_Description of the task_. After locating the line that contains "V_HEAD_DIM = 64" in the data below, set down exactly that line and each one after it through the line that contains "POOL_STATE = max(POOL_WINDOWS) - 1", and nothing more.

[Dataset records]

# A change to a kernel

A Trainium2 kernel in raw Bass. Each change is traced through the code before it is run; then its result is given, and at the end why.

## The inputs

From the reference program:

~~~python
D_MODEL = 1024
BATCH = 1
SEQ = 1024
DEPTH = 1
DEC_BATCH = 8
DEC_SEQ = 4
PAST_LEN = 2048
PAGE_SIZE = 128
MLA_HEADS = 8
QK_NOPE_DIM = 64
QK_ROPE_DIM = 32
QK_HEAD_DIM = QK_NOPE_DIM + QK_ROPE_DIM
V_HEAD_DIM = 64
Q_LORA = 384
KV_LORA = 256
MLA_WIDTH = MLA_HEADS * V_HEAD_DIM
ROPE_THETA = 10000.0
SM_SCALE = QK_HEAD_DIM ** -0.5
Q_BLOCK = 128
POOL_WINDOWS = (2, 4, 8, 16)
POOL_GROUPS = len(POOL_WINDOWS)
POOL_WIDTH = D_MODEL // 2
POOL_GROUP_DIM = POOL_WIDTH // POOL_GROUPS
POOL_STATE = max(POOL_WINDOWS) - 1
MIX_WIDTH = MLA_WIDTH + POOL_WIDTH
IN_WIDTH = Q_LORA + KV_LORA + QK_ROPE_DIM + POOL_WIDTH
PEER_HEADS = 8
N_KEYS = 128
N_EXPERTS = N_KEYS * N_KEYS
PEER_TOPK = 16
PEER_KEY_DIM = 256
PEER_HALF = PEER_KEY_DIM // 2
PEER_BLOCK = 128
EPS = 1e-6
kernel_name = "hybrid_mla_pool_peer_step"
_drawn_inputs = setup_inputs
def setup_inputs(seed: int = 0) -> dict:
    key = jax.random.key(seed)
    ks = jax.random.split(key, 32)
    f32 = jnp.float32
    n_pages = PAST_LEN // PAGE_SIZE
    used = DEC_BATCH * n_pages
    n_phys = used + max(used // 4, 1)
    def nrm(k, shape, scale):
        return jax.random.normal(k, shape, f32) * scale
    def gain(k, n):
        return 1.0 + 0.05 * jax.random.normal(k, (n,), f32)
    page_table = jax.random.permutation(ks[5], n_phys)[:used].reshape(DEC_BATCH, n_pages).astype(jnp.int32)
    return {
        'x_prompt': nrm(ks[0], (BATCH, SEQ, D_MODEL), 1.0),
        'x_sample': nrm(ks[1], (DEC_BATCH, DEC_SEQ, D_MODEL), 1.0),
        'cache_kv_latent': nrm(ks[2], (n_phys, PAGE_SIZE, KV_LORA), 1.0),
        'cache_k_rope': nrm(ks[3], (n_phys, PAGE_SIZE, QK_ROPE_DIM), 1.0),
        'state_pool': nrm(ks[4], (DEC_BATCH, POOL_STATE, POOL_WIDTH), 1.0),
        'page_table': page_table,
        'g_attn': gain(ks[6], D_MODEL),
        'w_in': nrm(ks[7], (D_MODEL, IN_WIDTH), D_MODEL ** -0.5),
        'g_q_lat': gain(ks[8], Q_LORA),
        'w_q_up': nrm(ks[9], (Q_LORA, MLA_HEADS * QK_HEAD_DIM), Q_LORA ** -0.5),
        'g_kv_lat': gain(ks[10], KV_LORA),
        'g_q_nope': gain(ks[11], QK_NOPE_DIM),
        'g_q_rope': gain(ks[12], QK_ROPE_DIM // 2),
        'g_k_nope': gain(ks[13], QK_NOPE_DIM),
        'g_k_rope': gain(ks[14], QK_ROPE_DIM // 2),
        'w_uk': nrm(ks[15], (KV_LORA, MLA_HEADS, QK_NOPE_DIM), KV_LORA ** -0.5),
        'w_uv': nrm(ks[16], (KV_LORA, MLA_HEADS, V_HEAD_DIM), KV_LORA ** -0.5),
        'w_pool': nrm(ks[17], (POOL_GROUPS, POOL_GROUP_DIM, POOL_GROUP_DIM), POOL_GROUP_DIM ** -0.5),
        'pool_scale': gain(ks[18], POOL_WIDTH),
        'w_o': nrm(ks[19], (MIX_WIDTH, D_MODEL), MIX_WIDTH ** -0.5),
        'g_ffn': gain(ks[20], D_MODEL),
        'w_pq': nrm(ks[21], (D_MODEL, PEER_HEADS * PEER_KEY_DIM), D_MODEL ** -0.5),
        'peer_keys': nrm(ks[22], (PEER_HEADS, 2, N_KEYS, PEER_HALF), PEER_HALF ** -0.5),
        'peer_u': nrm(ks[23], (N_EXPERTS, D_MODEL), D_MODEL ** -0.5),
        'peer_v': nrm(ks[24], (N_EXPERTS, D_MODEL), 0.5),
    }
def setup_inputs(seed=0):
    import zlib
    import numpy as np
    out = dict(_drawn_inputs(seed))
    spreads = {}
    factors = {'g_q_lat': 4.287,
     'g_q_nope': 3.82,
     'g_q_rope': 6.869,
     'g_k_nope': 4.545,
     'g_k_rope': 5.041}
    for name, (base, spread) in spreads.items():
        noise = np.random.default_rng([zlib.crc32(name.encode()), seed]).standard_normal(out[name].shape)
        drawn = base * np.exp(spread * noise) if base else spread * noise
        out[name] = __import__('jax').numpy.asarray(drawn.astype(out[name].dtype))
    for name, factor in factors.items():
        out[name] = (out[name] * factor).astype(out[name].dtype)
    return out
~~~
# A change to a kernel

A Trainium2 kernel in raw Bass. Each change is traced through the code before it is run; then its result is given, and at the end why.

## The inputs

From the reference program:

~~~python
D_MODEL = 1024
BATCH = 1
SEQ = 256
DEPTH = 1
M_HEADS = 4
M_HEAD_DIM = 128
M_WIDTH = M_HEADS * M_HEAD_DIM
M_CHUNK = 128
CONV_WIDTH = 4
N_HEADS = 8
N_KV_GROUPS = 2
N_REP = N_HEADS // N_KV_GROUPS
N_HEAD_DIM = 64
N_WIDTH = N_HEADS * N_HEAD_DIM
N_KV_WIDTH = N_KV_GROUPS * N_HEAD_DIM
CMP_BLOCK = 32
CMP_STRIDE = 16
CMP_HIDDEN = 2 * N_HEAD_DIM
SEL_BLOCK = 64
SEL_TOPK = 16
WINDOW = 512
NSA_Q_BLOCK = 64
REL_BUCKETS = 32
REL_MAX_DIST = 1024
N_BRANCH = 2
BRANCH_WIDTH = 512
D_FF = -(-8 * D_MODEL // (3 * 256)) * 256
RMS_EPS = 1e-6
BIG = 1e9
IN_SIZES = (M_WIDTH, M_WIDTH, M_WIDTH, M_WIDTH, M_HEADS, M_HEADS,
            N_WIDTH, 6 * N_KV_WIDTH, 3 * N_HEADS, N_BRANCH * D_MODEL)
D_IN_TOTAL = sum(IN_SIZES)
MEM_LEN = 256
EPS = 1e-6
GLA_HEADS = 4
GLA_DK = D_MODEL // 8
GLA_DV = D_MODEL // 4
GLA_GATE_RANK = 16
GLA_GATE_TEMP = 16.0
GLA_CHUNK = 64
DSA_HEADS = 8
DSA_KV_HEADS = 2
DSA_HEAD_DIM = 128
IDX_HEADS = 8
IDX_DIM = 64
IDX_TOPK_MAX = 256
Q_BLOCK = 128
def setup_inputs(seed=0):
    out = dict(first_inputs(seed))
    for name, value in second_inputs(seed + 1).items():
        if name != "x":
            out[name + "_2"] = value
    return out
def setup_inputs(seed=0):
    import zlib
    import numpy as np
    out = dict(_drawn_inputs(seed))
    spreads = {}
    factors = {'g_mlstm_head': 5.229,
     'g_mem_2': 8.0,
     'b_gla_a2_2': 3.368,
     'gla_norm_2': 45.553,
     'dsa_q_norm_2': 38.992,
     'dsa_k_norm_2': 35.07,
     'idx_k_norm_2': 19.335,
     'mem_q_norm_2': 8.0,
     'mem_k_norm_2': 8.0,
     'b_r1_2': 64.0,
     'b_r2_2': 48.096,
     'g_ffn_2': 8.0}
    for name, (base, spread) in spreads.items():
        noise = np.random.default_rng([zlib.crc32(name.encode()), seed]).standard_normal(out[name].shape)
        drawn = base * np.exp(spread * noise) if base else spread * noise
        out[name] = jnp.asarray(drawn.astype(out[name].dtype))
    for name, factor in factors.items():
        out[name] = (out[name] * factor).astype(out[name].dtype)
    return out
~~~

_Expected answer_.
V_HEAD_DIM = 64
Q_LORA = 384
KV_LORA = 256
MLA_WIDTH = MLA_HEADS * V_HEAD_DIM
ROPE_THETA = 10000.0
SM_SCALE = QK_HEAD_DIM ** -0.5
Q_BLOCK = 128
POOL_WINDOWS = (2, 4, 8, 16)
POOL_GROUPS = len(POOL_WINDOWS)
POOL_WIDTH = D_MODEL // 2
POOL_GROUP_DIM = POOL_WIDTH // POOL_GROUPS
POOL_STATE = max(POOL_WINDOWS) - 1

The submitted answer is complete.